Set the records down once more so that they match the source word for word.

Records from a dataset:

--------------------------------------------------

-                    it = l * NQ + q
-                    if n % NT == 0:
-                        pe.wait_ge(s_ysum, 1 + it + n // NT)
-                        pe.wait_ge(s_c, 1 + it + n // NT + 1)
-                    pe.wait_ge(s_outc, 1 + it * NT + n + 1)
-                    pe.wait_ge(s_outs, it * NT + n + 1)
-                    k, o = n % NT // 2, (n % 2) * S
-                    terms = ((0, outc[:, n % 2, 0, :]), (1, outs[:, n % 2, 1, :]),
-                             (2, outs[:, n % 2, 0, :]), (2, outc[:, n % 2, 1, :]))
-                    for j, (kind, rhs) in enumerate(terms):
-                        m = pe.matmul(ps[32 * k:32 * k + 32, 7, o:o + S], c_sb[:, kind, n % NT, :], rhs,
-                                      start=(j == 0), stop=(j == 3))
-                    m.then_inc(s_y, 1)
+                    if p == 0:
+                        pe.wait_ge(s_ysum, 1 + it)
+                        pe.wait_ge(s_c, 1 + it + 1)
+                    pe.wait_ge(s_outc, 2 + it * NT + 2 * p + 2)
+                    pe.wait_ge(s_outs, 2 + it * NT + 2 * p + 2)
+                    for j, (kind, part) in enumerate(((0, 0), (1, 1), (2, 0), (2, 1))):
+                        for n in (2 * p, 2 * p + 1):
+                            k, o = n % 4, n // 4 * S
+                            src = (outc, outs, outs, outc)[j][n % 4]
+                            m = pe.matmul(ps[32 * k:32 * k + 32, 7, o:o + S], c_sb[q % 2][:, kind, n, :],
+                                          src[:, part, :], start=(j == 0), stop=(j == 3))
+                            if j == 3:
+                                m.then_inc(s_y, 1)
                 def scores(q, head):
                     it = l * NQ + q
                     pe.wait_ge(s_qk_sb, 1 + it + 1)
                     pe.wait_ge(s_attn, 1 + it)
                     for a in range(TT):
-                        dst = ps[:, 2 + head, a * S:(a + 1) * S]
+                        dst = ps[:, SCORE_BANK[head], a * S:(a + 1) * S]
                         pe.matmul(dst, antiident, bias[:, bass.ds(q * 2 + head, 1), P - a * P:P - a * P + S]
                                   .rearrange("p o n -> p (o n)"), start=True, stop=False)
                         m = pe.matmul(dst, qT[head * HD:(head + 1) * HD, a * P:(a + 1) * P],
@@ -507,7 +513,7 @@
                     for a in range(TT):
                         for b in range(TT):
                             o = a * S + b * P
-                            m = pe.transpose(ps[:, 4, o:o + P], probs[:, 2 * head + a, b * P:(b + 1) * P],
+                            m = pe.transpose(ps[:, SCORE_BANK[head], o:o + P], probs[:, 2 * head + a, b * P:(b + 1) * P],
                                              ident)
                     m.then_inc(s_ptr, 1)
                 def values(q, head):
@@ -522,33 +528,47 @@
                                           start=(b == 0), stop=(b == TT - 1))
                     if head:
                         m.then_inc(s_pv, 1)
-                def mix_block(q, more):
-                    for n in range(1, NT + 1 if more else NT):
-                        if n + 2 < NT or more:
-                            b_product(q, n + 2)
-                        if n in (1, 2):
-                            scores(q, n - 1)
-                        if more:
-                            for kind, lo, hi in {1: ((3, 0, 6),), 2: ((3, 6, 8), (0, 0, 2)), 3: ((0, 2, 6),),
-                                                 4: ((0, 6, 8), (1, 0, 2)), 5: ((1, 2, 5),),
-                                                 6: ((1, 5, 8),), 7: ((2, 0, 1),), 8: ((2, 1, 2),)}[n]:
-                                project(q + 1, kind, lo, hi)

--------------------------------------------------

Reply:
-                    it = l * NQ + q
-                    if n % NT == 0:
-                        pe.wait_ge(s_ysum, 1 + it + n // NT)
-                        pe.wait_ge(s_c, 1 + it + n // NT + 1)
-                    pe.wait_ge(s_outc, 1 + it * NT + n + 1)
-                    pe.wait_ge(s_outs, it * NT + n + 1)
-                    k, o = n % NT // 2, (n % 2) * S
-                    terms = ((0, outc[:, n % 2, 0, :]), (1, outs[:, n % 2, 1, :]),
-                             (2, outs[:, n % 2, 0, :]), (2, outc[:, n % 2, 1, :]))
-                    for j, (kind, rhs) in enumerate(terms):
-                        m = pe.matmul(ps[32 * k:32 * k + 32, 7, o:o + S], c_sb[:, kind, n % NT, :], rhs,
-                                      start=(j == 0), stop=(j == 3))
-                    m.then_inc(s_y, 1)
+                    if p == 0:
+                        pe.wait_ge(s_ysum, 1 + it)
+                        pe.wait_ge(s_c, 1 + it + 1)
+                    pe.wait_ge(s_outc, 2 + it * NT + 2 * p + 2)
+                    pe.wait_ge(s_outs, 2 + it * NT + 2 * p + 2)
+                    for j, (kind, part) in enumerate(((0, 0), (1, 1), (2, 0), (2, 1))):
+                        for n in (2 * p, 2 * p + 1):
+                            k, o = n % 4, n // 4 * S
+                            src = (outc, outs, outs, outc)[j][n % 4]
+                            m = pe.matmul(ps[32 * k:32 * k + 32, 7, o:o + S], c_sb[q % 2][:, kind, n, :],
+                                          src[:, part, :], start=(j == 0), stop=(j == 3))
+                            if j == 3:
+                                m.then_inc(s_y, 1)
                 def scores(q, head):
                     it = l * NQ + q
                     pe.wait_ge(s_qk_sb, 1 + it + 1)
                     pe.wait_ge(s_attn, 1 + it)
                     for a in range(TT):
-                        dst = ps[:, 2 + head, a * S:(a + 1) * S]
+                        dst = ps[:, SCORE_BANK[head], a * S:(a + 1) * S]
                         pe.matmul(dst, antiident, bias[:, bass.ds(q * 2 + head, 1), P - a * P:P - a * P + S]
                                   .rearrange("p o n -> p (o n)"), start=True, stop=False)
                         m = pe.matmul(dst, qT[head * HD:(head + 1) * HD, a * P:(a + 1) * P],
@@ -507,7 +513,7 @@
                     for a in range(TT):
                         for b in range(TT):
                             o = a * S + b * P
-                            m = pe.transpose(ps[:, 4, o:o + P], probs[:, 2 * head + a, b * P:(b + 1) * P],
+                            m = pe.transpose(ps[:, SCORE_BANK[head], o:o + P], probs[:, 2 * head + a, b * P:(b + 1) * P],
                                              ident)
                     m.then_inc(s_ptr, 1)
                 def values(q, head):
@@ -522,33 +528,47 @@
                                           start=(b == 0), stop=(b == TT - 1))
                     if head:
                         m.then_inc(s_pv, 1)
-                def mix_block(q, more):
-                    for n in range(1, NT + 1 if more else NT):
-                        if n + 2 < NT or more:
-                            b_product(q, n + 2)
-                        if n in (1, 2):
-                            scores(q, n - 1)
-                        if more:
-                            for kind, lo, hi in {1: ((3, 0, 6),), 2: ((3, 6, 8), (0, 0, 2)), 3: ((0, 2, 6),),
-                                                 4: ((0, 6, 8), (1, 0, 2)), 5: ((1, 2, 5),),
-                                                 6: ((1, 5, 8),), 7: ((2, 0, 1),), 8: ((2, 1, 2),)}[n]:
-                                project(q + 1, kind, lo, hi)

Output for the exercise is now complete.